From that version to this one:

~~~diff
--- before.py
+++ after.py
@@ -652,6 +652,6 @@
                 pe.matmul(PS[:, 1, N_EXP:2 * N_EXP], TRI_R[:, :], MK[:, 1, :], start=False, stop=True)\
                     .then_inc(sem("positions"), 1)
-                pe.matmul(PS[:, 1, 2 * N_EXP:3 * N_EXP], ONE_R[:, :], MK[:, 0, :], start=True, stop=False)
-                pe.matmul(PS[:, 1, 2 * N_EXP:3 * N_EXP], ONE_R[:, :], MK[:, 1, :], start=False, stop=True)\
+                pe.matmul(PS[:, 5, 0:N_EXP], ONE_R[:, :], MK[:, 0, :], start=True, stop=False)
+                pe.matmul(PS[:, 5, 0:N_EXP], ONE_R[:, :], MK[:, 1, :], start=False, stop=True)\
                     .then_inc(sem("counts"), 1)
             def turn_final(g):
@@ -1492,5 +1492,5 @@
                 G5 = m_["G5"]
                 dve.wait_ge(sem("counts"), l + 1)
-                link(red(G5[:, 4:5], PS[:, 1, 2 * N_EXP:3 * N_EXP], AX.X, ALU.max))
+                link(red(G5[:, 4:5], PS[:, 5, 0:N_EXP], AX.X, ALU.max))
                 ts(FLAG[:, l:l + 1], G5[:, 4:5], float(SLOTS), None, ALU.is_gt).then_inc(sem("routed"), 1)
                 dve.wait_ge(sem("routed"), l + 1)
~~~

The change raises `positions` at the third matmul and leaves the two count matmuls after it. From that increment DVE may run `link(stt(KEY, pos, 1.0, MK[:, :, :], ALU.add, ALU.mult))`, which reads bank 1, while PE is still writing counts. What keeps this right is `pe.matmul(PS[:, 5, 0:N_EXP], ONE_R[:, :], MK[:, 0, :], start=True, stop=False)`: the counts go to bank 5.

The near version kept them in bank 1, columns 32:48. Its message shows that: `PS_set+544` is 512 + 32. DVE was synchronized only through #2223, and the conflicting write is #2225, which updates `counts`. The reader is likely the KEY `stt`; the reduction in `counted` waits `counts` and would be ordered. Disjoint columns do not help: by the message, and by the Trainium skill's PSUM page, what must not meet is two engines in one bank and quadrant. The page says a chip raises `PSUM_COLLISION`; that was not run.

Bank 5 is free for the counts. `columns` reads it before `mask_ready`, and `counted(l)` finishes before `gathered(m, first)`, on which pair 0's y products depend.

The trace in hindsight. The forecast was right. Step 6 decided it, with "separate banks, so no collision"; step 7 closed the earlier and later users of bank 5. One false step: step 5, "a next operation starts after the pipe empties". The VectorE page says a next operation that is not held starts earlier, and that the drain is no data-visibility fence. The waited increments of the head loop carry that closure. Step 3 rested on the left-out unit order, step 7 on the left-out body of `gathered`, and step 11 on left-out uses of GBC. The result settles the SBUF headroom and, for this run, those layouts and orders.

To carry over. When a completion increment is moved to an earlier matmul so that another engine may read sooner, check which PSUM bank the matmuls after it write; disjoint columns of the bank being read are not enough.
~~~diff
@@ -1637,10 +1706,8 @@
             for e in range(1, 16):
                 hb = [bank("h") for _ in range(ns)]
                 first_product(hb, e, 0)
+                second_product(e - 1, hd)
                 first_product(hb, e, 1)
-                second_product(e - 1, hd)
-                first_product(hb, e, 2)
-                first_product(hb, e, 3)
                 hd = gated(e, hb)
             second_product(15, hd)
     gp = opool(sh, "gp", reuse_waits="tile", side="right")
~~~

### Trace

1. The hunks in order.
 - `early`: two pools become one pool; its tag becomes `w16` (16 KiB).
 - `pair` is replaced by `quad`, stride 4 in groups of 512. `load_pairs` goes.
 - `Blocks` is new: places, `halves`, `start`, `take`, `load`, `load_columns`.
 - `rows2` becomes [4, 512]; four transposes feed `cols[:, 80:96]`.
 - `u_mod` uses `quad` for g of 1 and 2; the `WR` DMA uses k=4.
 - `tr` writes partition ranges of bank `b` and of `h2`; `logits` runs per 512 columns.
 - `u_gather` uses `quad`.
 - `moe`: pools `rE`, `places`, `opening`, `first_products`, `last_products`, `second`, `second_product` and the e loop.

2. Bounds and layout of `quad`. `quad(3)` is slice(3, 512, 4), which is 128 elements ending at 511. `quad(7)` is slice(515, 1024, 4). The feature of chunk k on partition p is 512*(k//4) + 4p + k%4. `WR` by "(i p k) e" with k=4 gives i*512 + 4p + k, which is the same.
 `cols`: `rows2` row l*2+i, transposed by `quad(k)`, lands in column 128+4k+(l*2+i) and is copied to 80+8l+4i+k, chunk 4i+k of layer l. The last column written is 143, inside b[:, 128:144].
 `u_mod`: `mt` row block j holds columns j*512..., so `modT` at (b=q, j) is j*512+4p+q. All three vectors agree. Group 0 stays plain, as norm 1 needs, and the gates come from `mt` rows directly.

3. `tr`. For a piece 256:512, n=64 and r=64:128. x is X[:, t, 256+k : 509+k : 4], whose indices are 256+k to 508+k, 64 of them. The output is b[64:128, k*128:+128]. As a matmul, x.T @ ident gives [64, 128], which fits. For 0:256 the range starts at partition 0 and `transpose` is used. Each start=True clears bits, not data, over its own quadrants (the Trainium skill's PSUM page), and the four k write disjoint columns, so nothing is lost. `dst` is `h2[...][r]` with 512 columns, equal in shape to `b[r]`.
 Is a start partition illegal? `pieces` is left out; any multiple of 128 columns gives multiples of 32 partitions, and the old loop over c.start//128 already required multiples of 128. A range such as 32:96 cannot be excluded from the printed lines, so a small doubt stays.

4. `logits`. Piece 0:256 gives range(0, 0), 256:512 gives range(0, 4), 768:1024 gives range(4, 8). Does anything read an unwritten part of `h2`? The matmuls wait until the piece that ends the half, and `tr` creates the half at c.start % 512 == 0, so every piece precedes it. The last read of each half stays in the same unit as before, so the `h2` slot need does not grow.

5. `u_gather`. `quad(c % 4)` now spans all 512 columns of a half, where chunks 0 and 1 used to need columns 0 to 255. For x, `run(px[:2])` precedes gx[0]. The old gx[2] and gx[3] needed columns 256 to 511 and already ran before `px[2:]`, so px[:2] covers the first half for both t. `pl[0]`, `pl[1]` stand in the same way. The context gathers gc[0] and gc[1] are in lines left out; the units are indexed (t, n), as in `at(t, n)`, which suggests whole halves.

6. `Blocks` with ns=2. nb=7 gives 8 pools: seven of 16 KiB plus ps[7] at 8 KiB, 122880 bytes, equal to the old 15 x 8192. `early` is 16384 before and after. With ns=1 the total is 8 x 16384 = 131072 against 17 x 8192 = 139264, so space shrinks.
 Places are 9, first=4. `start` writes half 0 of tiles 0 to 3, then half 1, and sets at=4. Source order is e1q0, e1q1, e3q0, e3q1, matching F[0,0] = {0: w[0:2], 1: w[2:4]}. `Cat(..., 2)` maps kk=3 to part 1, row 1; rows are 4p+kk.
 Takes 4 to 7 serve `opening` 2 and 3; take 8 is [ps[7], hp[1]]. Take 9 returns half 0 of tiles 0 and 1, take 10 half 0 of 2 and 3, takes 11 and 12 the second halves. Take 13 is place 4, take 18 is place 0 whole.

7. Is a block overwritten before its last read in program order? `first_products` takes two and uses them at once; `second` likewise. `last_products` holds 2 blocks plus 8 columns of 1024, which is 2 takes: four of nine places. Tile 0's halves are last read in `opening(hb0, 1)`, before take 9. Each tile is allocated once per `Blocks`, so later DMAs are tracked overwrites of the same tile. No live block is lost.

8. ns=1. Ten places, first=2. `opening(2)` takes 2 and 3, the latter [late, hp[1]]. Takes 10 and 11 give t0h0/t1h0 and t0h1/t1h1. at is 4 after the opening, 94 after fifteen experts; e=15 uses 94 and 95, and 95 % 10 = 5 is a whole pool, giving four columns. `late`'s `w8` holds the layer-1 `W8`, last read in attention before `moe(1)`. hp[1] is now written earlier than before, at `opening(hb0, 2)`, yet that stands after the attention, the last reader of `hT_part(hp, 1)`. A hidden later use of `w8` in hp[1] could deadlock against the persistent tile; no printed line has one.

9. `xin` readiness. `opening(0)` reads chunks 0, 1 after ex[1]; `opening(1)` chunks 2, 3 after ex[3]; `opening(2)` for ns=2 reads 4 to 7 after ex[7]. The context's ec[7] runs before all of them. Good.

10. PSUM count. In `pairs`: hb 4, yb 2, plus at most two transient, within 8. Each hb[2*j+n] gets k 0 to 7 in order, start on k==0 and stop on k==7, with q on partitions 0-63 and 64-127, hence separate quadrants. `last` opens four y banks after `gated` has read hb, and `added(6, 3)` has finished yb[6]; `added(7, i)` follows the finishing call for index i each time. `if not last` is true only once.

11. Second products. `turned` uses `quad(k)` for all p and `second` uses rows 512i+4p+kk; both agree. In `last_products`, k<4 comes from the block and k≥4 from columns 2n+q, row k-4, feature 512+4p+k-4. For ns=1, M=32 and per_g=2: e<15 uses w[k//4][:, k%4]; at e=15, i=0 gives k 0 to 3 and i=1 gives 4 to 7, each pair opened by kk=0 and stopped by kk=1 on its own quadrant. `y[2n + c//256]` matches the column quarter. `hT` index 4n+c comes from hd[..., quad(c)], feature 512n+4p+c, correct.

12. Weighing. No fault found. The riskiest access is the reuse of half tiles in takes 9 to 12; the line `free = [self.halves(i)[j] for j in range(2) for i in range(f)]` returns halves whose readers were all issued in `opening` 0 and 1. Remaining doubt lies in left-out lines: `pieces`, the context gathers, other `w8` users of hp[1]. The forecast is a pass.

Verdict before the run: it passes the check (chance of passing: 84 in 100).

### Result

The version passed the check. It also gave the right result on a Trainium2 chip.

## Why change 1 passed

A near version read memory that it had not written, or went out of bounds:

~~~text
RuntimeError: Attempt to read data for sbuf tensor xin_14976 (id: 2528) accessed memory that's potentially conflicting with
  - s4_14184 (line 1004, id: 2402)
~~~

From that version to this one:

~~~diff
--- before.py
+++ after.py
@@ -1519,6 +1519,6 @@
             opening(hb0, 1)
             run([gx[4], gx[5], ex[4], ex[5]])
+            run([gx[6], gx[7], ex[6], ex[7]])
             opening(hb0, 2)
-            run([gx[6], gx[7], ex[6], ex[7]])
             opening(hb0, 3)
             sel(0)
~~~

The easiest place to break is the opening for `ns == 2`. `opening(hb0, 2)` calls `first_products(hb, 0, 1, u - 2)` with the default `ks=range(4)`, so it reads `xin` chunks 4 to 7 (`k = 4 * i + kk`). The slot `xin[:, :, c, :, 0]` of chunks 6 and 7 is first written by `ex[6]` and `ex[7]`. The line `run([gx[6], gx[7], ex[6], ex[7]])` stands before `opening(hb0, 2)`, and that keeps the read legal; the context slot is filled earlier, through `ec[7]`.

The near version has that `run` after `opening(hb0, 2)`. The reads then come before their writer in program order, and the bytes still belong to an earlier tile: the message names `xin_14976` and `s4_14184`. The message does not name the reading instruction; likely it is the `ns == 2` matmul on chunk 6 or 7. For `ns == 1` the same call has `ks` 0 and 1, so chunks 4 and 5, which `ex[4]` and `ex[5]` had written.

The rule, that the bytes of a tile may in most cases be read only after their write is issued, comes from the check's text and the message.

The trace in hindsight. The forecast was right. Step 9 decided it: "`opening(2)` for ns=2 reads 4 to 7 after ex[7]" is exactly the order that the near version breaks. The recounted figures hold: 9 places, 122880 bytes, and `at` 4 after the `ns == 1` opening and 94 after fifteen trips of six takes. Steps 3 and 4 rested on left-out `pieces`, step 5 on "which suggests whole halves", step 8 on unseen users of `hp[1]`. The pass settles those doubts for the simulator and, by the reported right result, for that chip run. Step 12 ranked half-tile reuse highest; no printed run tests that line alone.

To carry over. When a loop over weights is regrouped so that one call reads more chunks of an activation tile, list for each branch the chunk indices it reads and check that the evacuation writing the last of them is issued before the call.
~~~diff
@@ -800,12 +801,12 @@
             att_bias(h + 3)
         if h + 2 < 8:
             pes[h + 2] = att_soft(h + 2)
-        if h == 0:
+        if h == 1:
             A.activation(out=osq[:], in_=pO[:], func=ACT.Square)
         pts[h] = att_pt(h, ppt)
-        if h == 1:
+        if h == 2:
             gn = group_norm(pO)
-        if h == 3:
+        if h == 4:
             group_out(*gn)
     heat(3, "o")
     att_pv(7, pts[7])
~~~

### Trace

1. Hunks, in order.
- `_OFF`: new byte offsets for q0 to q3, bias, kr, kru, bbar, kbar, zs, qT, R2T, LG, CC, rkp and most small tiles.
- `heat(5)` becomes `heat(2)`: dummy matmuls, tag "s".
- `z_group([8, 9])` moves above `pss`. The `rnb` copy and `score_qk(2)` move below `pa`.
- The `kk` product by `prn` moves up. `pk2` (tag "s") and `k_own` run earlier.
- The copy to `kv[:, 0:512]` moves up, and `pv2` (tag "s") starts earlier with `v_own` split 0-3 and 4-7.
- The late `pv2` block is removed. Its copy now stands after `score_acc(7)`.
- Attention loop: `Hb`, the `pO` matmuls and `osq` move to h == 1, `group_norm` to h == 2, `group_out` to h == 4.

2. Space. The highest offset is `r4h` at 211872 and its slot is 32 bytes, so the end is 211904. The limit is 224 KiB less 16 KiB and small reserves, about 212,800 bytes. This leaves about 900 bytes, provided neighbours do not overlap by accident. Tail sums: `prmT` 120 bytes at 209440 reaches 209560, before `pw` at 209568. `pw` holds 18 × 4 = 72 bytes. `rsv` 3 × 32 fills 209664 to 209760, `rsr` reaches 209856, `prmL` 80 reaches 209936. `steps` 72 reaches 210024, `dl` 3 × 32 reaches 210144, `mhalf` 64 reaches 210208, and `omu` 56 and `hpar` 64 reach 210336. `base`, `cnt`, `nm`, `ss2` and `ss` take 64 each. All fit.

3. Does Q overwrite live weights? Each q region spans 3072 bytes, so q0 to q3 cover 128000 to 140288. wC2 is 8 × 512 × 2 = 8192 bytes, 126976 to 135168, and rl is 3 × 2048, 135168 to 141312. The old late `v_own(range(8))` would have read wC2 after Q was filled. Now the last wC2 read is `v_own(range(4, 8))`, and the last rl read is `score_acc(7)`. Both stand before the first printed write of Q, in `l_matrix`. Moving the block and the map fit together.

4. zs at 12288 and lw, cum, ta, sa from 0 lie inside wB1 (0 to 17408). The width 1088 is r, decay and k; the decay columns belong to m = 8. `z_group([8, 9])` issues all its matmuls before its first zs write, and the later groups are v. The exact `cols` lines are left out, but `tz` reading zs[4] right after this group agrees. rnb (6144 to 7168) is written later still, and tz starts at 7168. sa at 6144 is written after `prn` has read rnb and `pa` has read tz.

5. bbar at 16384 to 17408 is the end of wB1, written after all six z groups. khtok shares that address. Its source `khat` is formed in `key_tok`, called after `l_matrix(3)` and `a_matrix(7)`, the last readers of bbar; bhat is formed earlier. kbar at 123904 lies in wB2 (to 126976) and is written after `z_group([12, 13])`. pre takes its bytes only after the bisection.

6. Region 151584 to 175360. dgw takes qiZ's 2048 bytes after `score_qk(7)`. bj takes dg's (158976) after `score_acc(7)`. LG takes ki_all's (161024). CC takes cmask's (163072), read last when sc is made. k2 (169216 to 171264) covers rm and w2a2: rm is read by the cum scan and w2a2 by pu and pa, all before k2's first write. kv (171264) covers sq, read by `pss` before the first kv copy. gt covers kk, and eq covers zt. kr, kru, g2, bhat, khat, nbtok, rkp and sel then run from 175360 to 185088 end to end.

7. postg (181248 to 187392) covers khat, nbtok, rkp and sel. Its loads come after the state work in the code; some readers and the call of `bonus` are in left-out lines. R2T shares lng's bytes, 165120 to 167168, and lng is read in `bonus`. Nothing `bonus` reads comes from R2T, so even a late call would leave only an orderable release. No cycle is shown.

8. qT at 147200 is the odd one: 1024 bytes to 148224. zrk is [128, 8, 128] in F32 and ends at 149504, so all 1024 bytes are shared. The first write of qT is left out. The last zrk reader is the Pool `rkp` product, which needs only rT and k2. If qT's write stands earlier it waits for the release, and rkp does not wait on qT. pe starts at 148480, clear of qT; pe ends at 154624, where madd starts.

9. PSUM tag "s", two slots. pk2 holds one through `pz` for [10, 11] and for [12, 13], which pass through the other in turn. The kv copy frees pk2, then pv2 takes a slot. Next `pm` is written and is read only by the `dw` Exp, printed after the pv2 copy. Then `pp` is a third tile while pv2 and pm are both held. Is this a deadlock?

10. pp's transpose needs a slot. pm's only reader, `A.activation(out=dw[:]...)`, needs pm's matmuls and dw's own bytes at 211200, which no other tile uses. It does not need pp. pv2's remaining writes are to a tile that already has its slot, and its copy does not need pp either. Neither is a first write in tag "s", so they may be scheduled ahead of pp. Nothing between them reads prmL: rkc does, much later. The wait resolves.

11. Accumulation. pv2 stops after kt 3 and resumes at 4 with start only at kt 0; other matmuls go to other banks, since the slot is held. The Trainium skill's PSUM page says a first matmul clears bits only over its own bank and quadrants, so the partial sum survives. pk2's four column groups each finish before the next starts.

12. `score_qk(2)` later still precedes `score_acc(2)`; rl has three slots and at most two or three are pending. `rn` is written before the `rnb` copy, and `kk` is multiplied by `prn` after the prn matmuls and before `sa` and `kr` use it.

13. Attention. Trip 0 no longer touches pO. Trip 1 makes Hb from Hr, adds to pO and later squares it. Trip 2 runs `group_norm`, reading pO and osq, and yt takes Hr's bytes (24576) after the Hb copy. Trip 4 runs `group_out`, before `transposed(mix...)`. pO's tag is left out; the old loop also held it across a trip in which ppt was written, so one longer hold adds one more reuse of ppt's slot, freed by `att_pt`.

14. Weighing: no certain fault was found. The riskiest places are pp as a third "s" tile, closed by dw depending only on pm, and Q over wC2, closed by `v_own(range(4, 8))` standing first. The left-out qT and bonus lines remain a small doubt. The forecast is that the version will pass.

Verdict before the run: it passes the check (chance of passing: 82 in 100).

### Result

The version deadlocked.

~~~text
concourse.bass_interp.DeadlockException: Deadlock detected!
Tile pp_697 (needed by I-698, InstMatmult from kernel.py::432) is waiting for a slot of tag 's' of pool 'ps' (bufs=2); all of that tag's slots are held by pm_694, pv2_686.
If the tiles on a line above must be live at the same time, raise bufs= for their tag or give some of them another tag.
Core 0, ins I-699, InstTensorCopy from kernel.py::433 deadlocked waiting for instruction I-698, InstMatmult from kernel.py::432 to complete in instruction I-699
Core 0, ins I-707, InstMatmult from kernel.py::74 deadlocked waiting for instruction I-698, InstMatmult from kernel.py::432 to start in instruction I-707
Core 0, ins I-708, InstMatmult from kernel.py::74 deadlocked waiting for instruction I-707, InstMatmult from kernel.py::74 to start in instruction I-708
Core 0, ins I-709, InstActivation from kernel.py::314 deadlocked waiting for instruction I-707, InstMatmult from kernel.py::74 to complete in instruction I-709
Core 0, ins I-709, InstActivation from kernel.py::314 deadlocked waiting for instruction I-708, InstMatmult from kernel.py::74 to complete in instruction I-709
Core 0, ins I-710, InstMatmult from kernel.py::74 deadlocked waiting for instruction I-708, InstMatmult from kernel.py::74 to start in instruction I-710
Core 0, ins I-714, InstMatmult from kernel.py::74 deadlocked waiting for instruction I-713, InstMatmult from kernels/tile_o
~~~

===============

▸ **What this task involves**: Among the lines above, find the one with "I-707, InstMatmult from kernel.py::74 to complete" and the one with "Core 0, ins I-710, InstMatmult". Quote both and everything between them, exactly.

▸ **Answer for the task**:
Core 0, ins I-709, InstActivation from kernel.py::314 deadlocked waiting for instruction I-707, InstMatmult from kernel.py::74 to complete in instruction I-709
Core 0, ins I-709, InstActivation from kernel.py::314 deadlocked waiting for instruction I-708, InstMatmult from kernel.py::74 to complete in instruction I-709
Core 0, ins I-710, InstMatmult from kernel.py::74 deadlocked waiting for instruction I-708, InstMatmult from kernel.py::74 to start in instruction I-710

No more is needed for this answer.